Dataset items
◆ ◆ ◆ ◆
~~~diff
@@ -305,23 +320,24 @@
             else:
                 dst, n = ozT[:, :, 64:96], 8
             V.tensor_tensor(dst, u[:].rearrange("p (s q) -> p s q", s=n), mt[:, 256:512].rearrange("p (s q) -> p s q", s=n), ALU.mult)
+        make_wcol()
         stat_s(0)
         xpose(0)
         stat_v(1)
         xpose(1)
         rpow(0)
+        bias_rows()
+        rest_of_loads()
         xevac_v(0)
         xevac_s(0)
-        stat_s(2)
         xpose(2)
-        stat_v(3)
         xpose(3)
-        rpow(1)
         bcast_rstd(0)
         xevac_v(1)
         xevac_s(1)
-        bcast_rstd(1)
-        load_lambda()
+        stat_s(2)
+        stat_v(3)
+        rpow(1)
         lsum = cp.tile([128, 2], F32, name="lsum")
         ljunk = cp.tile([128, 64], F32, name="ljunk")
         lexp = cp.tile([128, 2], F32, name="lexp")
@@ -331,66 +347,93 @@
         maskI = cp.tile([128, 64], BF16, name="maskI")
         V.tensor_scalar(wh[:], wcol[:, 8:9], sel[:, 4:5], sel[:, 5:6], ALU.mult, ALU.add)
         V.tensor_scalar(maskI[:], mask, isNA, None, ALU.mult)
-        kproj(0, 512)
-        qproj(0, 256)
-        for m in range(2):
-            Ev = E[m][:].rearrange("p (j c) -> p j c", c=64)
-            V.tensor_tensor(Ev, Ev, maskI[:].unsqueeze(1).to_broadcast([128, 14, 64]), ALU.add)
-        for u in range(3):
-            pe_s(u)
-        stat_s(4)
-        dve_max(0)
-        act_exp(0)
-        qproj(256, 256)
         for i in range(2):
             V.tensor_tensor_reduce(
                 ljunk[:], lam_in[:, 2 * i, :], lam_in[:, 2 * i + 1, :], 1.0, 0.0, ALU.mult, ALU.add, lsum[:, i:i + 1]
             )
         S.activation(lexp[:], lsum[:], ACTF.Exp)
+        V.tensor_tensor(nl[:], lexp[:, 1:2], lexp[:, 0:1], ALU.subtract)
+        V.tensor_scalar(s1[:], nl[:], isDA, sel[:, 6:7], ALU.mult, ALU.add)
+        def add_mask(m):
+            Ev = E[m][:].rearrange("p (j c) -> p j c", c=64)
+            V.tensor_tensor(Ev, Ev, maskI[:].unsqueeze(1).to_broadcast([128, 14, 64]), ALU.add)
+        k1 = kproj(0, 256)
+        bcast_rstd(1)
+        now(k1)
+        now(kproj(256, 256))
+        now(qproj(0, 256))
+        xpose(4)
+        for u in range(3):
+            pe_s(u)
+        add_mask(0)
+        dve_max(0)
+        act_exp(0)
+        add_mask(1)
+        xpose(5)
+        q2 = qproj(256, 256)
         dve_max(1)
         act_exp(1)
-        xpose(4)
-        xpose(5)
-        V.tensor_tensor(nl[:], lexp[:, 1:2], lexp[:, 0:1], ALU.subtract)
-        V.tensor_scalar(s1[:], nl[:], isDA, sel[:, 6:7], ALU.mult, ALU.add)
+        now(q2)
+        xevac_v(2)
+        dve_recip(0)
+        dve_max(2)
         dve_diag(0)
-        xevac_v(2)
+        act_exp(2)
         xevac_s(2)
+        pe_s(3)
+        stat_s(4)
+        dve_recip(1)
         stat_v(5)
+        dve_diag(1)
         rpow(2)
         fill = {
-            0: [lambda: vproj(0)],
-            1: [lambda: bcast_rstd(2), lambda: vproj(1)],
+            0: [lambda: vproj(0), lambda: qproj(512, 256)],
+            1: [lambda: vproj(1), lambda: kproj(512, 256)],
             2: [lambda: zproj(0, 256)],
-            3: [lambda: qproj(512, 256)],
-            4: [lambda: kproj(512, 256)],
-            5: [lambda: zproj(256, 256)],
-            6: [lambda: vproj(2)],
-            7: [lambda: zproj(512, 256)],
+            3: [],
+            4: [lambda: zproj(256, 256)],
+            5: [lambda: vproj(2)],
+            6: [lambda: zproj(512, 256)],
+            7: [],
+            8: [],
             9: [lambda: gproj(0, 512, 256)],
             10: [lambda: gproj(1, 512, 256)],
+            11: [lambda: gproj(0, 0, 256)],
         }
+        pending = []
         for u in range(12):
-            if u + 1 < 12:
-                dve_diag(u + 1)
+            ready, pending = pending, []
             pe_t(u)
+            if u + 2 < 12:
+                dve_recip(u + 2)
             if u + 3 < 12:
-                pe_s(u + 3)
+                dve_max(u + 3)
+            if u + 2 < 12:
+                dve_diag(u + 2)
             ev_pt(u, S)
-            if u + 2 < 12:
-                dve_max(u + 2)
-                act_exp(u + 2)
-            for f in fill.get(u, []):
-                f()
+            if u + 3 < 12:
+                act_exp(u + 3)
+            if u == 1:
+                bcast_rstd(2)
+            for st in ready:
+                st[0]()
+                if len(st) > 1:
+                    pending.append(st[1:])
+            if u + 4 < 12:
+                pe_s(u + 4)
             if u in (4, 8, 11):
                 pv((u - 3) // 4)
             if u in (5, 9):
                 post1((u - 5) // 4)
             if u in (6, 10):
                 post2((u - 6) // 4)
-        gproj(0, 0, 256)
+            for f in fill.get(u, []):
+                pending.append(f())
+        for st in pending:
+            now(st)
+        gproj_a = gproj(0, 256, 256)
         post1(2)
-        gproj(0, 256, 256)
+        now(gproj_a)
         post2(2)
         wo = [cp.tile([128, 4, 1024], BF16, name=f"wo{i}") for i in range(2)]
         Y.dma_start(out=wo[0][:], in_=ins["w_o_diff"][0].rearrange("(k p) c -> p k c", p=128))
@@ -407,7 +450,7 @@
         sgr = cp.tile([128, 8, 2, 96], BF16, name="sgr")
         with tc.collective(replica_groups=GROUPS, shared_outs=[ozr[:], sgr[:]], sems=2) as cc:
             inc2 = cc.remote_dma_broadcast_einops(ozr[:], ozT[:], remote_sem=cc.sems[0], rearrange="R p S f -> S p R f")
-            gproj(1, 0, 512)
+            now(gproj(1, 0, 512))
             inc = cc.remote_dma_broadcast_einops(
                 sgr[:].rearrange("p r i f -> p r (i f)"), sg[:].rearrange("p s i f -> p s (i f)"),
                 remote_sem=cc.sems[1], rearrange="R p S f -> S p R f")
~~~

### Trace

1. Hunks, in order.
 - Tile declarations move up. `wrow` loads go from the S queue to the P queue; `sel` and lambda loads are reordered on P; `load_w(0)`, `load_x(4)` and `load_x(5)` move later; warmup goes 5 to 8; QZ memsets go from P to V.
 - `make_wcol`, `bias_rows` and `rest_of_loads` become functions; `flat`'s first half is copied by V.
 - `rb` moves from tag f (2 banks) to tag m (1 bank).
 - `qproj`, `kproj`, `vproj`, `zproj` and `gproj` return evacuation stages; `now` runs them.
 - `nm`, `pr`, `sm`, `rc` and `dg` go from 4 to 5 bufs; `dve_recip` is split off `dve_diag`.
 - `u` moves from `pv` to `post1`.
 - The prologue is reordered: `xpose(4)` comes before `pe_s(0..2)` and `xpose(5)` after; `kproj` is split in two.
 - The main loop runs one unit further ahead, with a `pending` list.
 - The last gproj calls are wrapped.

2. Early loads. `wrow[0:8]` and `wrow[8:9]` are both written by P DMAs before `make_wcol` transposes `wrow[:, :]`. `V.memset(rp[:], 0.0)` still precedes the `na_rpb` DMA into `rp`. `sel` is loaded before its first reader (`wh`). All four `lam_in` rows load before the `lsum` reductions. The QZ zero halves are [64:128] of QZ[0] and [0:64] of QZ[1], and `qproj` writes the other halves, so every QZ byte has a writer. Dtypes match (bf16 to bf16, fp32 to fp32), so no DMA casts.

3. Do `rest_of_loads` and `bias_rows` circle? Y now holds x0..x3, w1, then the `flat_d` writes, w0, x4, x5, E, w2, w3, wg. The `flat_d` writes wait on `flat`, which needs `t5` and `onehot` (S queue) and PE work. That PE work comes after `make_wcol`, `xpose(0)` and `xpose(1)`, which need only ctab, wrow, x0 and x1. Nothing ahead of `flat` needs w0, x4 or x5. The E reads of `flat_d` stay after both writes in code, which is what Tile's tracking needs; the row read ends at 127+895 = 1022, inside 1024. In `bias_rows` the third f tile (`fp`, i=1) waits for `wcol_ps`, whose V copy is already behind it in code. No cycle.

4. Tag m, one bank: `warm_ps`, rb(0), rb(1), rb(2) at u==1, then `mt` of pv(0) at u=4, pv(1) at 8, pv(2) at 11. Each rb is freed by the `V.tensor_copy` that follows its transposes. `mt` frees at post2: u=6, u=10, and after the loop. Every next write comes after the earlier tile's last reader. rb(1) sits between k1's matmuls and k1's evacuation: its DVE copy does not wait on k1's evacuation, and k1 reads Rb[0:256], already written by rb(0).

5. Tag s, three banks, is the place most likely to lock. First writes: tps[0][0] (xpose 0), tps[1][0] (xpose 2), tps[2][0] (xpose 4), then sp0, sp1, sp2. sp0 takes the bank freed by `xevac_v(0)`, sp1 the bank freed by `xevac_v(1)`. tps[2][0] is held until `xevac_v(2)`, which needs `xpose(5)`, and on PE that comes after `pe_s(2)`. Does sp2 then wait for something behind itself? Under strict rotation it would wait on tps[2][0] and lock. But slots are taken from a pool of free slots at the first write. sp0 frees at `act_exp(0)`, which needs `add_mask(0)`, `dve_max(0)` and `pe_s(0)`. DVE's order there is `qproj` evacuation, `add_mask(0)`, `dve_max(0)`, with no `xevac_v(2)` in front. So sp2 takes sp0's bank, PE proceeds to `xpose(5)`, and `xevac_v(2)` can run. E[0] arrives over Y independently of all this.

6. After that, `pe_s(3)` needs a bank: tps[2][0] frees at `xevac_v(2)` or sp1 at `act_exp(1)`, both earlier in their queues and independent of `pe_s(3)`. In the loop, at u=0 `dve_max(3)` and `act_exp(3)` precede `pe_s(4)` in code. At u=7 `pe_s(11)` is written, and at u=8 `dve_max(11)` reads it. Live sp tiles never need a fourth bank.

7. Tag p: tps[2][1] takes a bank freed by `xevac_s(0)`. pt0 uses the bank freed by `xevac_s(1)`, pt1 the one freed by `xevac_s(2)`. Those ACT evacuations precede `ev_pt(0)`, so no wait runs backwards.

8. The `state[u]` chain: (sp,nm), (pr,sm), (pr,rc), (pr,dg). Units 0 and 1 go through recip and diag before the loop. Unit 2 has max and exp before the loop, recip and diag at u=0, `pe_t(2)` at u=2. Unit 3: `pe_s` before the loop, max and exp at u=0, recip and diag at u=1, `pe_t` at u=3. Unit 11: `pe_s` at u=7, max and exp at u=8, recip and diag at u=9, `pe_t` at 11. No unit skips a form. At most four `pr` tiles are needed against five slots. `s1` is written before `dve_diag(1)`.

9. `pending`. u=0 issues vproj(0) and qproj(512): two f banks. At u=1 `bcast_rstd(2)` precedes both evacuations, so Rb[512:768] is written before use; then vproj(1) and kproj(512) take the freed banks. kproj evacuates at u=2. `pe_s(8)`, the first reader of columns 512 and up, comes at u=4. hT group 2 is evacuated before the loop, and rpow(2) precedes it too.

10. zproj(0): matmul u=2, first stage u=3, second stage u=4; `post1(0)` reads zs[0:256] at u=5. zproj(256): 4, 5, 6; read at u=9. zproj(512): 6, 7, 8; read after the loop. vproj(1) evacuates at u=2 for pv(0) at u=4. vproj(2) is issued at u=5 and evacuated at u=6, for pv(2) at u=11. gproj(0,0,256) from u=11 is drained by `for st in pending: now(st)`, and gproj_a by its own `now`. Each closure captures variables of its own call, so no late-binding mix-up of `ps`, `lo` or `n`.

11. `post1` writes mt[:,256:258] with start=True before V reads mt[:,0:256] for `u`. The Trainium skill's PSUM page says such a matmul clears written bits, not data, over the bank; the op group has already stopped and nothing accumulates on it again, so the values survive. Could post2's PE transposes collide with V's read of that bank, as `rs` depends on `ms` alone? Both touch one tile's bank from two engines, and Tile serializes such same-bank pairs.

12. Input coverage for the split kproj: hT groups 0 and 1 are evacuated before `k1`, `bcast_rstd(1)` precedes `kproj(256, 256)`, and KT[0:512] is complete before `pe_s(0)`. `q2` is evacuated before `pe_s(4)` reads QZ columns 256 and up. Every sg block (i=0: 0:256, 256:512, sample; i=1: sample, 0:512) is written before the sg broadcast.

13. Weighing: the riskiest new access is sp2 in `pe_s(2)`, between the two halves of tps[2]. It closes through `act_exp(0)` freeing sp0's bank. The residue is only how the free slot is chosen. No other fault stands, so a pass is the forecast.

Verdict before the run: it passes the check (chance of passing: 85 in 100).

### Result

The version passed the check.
◆ ◆ ◆ ◆
*Task to complete*.
Wherever the line holding "code. No cycle." falls in the entries above, copy exactly from it through the line holding "5. Tag s, three", inclusive, and add nothing.

*Exercise output*.
3. Do `rest_of_loads` and `bias_rows` circle? Y now holds x0..x3, w1, then the `flat_d` writes, w0, x4, x5, E, w2, w3, wg. The `flat_d` writes wait on `flat`, which needs `t5` and `onehot` (S queue) and PE work. That PE work comes after `make_wcol`, `xpose(0)` and `xpose(1)`, which need only ctab, wrow, x0 and x1. Nothing ahead of `flat` needs w0, x4 or x5. The E reads of `flat_d` stay after both writes in code, which is what Tile's tracking needs; the row read ends at 127+895 = 1022, inside 1024. In `bias_rows` the third f tile (`fp`, i=1) waits for `wcol_ps`, whose V copy is already behind it in code. No cycle.

4. Tag m, one bank: `warm_ps`, rb(0), rb(1), rb(2) at u==1, then `mt` of pv(0) at u=4, pv(1) at 8, pv(2) at 11. Each rb is freed by the `V.tensor_copy` that follows its transposes. `mt` frees at post2: u=6, u=10, and after the loop. Every next write comes after the earlier tile's last reader. rb(1) sits between k1's matmuls and k1's evacuation: its DVE copy does not wait on k1's evacuation, and k1 reads Rb[0:256], already written by rb(0).

5. Tag s, three banks, is the place most likely to lock. First writes: tps[0][0] (xpose 0), tps[1][0] (xpose 2), tps[2][0] (xpose 4), then sp0, sp1, sp2. sp0 takes the bank freed by `xevac_v(0)`, sp1 the bank freed by `xevac_v(1)`. tps[2][0] is held until `xevac_v(2)`, which needs `xpose(5)`, and on PE that comes after `pe_s(2)`. Does sp2 then wait for something behind itself? Under strict rotation it would wait on tps[2][0] and lock. But slots are taken from a pool of free slots at the first write. sp0 frees at `act_exp(0)`, which needs `add_mask(0)`, `dve_max(0)` and `pe_s(0)`. DVE's order there is `qproj` evacuation, `add_mask(0)`, `dve_max(0)`, with no `xevac_v(2)` in front. So sp2 takes sp0's bank, PE proceeds to `xpose(5)`, and `xevac_v(2)` can run. E[0] arrives over Y independently of all this.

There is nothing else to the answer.